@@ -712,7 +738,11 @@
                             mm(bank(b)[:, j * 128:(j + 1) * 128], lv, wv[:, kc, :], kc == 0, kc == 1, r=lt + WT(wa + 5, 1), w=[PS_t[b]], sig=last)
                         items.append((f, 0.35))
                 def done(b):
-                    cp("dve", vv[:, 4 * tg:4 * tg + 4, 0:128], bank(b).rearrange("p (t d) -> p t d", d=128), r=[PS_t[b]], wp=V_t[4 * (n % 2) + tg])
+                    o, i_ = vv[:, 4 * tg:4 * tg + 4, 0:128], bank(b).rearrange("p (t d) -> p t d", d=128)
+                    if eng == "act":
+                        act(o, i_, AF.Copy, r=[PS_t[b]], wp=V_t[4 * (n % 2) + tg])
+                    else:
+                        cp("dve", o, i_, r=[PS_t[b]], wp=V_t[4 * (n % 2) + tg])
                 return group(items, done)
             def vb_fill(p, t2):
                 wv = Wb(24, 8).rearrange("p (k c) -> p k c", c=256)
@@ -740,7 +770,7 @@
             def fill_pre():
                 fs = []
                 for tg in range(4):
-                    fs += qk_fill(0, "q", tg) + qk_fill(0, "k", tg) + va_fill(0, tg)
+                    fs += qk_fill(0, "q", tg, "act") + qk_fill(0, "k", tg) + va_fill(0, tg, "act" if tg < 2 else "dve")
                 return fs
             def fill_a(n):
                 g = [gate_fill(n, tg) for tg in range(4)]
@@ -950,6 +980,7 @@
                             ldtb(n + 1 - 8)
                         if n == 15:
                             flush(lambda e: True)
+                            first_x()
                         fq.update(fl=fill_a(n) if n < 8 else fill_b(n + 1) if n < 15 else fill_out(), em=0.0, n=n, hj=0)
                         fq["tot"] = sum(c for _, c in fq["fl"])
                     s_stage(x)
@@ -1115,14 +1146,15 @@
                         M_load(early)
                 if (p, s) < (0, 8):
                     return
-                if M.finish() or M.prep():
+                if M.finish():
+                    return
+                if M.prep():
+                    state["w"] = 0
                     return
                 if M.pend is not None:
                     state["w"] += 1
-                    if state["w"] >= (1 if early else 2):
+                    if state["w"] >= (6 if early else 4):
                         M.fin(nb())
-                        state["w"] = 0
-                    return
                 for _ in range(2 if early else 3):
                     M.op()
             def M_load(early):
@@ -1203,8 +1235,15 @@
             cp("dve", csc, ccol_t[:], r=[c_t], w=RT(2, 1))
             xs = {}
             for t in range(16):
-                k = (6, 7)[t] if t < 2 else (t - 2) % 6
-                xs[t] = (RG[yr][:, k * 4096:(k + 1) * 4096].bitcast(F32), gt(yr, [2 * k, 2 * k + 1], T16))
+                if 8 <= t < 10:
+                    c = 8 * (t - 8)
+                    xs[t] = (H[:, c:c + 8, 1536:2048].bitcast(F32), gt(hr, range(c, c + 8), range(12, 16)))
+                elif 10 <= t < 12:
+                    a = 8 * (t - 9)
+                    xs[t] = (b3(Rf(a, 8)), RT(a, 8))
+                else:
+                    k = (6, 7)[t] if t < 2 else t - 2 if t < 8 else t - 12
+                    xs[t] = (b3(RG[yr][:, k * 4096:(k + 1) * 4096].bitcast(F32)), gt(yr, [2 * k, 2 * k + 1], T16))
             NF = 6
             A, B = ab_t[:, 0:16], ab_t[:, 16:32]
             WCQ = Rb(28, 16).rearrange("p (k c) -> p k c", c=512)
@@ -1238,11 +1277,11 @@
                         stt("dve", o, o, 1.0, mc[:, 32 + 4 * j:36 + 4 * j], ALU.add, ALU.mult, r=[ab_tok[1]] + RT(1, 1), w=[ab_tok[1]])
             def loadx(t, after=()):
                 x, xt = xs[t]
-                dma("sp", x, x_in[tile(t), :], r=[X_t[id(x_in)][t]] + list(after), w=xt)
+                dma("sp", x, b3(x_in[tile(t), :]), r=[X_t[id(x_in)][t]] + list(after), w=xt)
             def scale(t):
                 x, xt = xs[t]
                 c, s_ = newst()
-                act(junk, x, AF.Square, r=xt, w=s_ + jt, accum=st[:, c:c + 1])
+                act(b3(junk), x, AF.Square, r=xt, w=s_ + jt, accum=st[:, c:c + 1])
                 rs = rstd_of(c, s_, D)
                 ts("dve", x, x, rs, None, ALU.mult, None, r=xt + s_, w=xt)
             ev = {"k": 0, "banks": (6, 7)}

──────

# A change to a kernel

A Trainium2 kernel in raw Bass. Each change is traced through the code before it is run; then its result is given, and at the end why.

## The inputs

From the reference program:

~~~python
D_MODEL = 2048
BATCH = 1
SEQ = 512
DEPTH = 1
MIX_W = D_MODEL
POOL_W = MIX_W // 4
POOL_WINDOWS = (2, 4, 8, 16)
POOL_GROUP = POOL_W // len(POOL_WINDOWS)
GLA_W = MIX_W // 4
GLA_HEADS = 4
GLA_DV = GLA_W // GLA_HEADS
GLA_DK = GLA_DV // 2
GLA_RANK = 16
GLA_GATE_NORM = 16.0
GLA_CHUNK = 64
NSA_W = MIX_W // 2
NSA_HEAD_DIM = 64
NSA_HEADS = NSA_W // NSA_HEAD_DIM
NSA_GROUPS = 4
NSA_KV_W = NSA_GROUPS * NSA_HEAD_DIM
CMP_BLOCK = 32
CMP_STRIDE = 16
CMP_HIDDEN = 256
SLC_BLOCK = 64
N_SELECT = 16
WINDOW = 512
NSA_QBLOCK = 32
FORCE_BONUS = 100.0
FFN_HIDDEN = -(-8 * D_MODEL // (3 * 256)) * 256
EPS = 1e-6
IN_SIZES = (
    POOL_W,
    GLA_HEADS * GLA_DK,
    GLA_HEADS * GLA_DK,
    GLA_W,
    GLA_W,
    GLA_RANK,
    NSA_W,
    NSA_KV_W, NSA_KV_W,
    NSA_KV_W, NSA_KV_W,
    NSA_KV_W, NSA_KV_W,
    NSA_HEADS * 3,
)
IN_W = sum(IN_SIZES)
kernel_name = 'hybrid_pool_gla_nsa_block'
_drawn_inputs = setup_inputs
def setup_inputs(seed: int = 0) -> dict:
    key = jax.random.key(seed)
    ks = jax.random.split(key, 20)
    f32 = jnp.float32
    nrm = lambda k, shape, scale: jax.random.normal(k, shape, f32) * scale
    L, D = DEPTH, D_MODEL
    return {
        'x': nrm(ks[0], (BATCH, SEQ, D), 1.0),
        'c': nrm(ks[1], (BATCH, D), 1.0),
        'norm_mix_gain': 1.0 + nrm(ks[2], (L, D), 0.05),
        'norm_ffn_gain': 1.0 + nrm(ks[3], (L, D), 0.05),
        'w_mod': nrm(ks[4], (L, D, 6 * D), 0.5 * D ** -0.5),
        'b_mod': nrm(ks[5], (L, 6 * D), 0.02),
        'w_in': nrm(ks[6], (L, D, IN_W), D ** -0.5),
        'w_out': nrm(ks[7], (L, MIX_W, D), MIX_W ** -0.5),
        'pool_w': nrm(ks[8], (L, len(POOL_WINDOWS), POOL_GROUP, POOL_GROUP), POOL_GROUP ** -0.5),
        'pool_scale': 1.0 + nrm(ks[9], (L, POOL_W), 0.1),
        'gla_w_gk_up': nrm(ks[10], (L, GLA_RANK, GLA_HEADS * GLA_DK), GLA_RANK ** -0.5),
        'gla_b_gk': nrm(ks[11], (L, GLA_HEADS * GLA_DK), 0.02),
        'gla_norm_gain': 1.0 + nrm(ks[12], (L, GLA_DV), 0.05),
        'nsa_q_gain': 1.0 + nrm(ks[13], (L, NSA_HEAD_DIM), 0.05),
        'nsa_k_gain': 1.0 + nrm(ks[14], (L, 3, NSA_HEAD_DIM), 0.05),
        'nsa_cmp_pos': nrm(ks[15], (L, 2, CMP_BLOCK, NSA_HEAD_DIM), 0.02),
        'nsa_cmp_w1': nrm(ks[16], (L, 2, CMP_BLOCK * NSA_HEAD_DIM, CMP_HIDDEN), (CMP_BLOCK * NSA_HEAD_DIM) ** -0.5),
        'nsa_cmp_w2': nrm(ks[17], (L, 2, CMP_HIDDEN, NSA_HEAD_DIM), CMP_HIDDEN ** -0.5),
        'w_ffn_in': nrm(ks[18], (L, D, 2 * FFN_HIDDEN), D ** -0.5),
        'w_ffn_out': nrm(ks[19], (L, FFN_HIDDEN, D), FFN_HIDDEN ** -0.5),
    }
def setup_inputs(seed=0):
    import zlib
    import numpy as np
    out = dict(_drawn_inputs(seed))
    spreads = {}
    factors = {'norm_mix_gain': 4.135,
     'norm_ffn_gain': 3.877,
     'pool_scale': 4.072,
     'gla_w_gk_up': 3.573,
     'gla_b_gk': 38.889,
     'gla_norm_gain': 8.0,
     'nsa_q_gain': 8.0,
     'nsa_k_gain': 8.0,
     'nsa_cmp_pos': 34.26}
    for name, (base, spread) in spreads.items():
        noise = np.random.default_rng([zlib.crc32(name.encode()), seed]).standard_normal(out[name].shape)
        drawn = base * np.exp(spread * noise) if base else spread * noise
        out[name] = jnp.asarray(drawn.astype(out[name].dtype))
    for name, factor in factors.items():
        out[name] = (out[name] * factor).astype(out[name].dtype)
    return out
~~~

──────

» **Exercise details**: Lines above that contain the string "lambda" make up the answer.

» **Result below**:
                             flush(lambda e: True)
    nrm = lambda k, shape, scale: jax.random.normal(k, shape, f32) * scale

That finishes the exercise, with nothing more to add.